# SUPPLIED ENTRIES:
========================================================================

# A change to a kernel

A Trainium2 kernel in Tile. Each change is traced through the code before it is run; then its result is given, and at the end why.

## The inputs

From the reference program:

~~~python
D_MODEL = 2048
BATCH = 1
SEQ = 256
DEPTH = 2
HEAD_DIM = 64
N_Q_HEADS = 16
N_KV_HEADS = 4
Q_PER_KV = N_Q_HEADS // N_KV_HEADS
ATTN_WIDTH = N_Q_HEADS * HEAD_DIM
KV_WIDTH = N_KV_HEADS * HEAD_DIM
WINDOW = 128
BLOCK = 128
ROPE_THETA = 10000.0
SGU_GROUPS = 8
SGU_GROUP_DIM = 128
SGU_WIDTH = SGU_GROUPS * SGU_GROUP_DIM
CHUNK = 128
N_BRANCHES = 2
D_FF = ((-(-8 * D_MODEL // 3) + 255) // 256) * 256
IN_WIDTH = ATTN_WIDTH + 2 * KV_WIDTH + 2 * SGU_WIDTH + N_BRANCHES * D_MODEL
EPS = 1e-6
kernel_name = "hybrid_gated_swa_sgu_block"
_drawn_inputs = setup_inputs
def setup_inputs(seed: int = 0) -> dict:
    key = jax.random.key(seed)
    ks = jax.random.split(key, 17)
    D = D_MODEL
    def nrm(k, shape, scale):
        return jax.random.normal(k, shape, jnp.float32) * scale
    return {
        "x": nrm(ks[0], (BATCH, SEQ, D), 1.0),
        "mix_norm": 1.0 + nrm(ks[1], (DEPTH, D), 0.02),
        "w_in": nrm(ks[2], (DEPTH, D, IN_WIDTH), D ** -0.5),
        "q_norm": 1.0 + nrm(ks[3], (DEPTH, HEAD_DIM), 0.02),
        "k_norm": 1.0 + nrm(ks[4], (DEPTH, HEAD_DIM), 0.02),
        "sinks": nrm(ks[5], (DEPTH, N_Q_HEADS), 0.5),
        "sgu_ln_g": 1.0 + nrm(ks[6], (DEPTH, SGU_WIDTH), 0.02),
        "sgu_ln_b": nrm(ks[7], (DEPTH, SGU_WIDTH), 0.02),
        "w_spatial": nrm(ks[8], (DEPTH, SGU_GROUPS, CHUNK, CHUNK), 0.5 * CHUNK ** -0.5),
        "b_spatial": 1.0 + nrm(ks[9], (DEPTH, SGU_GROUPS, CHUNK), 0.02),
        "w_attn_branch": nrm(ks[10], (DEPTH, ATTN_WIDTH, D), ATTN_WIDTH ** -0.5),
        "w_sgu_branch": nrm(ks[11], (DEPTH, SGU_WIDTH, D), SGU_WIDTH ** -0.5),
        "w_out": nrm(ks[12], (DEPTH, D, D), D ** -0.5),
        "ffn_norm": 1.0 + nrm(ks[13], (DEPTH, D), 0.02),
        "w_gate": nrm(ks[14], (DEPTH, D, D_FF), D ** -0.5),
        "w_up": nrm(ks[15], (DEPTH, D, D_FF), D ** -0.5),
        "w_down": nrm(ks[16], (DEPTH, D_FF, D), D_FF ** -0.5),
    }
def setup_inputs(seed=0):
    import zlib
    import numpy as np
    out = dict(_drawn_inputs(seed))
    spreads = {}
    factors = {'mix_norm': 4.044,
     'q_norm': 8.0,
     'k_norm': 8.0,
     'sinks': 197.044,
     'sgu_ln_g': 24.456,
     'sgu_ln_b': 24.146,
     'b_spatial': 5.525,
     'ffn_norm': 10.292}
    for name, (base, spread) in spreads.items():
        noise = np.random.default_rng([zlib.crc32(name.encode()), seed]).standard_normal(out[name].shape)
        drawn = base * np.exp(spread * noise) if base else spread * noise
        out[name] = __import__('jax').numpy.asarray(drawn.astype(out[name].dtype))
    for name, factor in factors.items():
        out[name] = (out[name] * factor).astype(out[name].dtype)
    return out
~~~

========================================================================

# INSTRUCTIONS FOR THE TASK:
Among the records above, only the lines between the line holding "(DEPTH, D, D), D" and the line holding "nrm(ks[15], (DEPTH, D, D_FF), D", inclusive, are to be output, exactly as written.

# ANSWER SECTION:
        "w_out": nrm(ks[12], (DEPTH, D, D), D ** -0.5),
        "ffn_norm": 1.0 + nrm(ks[13], (DEPTH, D), 0.02),
        "w_gate": nrm(ks[14], (DEPTH, D, D_FF), D ** -0.5),
        "w_up": nrm(ks[15], (DEPTH, D, D_FF), D ** -0.5),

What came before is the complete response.